Data for processing:

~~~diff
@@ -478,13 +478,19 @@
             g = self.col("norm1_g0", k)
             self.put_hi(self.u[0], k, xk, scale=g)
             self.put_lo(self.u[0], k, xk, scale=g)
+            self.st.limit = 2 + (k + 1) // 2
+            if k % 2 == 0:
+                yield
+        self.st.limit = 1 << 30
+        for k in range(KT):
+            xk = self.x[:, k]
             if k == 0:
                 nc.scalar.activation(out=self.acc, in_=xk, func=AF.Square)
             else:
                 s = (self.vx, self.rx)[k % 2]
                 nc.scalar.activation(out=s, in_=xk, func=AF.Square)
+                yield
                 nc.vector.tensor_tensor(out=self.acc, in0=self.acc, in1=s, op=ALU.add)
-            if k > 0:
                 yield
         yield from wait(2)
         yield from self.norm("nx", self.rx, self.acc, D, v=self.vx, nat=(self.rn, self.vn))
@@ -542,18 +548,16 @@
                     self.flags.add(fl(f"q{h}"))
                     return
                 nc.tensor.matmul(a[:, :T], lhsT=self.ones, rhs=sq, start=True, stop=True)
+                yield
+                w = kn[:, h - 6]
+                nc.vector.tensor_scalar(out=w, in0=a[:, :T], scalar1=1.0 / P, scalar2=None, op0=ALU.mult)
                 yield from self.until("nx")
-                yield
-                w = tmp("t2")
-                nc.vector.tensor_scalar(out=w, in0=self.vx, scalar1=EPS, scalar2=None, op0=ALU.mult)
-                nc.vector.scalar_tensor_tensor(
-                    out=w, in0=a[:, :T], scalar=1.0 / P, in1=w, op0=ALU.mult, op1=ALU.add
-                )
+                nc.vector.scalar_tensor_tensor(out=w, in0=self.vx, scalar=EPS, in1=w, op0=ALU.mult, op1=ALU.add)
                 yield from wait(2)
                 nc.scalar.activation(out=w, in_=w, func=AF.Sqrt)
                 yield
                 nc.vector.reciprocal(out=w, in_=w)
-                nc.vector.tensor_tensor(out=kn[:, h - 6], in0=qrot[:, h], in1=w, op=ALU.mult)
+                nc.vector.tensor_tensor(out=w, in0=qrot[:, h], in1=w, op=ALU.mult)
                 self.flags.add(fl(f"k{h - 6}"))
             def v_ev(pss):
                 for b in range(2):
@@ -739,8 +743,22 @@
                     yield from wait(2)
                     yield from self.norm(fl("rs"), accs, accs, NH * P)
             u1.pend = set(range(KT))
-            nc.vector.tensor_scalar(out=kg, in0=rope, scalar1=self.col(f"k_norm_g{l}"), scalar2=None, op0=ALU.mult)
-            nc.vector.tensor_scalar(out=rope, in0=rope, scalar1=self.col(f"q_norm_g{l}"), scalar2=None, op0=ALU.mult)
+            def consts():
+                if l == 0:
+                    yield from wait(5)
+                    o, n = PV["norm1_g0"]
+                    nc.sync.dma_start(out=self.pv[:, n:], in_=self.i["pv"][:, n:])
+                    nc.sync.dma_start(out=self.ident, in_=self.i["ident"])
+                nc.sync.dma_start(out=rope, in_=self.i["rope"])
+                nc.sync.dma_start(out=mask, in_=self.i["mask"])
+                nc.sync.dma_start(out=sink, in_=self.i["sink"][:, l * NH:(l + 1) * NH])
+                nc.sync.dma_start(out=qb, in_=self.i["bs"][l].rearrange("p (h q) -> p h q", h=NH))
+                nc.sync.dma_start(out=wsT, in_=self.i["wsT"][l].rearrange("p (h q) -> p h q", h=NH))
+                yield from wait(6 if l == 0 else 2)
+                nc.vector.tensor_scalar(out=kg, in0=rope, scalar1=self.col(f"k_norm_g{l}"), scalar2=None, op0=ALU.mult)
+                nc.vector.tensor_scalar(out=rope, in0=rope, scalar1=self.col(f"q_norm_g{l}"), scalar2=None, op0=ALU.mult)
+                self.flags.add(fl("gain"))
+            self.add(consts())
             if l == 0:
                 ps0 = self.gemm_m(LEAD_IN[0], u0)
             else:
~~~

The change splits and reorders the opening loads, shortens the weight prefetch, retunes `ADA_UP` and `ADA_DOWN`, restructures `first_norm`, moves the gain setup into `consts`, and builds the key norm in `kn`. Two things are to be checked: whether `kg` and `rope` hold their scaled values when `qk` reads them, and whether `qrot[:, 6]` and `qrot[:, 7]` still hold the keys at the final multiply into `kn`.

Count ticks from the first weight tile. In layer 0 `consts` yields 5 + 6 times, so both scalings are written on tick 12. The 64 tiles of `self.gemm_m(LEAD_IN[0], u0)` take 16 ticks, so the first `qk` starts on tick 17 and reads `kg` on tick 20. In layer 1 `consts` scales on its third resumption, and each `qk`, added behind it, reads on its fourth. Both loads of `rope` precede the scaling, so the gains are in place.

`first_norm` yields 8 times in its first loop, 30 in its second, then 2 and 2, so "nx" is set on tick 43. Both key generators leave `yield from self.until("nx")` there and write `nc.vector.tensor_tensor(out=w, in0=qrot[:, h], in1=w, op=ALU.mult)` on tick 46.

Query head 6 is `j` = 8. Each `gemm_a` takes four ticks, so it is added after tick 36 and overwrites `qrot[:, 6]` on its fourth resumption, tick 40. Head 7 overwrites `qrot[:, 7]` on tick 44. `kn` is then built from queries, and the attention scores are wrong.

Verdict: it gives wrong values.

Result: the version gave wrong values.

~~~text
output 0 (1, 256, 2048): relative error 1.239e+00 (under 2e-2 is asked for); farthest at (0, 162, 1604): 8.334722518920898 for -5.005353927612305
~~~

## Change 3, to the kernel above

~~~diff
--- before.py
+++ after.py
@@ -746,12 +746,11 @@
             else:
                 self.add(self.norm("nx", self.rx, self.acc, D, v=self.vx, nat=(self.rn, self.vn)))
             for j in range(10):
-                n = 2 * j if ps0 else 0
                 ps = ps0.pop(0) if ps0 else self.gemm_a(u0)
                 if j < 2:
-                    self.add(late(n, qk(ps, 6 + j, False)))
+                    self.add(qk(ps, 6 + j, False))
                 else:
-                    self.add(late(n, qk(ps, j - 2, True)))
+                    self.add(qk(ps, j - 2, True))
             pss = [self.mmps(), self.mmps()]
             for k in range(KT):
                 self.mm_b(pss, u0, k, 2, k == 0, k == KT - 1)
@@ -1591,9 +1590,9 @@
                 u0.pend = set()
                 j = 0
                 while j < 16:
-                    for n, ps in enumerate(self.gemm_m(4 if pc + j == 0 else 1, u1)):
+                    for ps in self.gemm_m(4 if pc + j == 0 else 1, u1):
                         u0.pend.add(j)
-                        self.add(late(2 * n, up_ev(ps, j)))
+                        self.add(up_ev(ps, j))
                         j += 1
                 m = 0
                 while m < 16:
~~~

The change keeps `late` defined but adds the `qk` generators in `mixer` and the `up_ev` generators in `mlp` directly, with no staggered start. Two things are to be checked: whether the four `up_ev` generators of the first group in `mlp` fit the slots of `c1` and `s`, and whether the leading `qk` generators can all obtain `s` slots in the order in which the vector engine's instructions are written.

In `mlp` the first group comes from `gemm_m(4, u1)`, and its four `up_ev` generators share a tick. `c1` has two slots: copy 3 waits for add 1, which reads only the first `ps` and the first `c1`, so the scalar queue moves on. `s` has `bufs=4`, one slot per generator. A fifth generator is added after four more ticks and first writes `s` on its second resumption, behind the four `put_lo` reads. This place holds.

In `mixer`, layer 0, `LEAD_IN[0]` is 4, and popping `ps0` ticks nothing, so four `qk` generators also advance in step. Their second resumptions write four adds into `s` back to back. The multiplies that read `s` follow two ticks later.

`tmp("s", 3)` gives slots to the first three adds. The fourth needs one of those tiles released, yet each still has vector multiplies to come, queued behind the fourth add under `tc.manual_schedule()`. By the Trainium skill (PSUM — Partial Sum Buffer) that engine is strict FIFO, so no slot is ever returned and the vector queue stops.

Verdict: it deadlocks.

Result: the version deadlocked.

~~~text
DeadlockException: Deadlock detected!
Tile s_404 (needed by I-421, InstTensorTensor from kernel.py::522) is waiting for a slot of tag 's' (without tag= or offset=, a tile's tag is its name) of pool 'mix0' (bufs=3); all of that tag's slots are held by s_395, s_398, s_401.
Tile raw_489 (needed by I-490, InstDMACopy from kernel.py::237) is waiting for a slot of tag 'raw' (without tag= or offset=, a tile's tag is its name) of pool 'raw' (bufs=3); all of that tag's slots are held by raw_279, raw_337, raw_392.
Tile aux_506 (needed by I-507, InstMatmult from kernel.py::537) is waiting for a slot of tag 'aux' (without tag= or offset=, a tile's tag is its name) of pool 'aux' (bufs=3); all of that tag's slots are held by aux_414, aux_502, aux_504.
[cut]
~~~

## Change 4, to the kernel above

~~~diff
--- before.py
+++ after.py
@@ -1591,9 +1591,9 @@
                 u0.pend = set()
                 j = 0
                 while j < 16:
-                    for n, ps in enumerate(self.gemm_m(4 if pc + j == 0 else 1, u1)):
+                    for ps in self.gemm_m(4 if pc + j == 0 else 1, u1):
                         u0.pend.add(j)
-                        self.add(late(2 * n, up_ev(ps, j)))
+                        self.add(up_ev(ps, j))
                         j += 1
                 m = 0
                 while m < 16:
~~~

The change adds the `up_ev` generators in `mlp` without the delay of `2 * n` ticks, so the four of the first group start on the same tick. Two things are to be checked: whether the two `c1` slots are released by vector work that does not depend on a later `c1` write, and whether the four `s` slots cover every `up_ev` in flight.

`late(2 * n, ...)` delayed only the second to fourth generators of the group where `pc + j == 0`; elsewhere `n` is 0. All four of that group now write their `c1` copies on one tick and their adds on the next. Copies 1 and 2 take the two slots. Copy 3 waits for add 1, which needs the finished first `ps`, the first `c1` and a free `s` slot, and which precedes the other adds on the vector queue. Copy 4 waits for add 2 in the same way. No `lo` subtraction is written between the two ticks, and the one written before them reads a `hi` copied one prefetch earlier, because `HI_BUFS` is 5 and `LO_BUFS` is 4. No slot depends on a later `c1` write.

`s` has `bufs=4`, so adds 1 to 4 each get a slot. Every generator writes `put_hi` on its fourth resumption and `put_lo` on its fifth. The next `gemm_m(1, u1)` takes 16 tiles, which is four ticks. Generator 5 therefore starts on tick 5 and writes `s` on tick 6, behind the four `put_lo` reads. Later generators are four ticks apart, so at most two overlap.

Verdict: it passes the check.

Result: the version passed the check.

Work request:
A single figure is expected: the count of lines in the data above that include the word "wrong".

Solution for this task:
3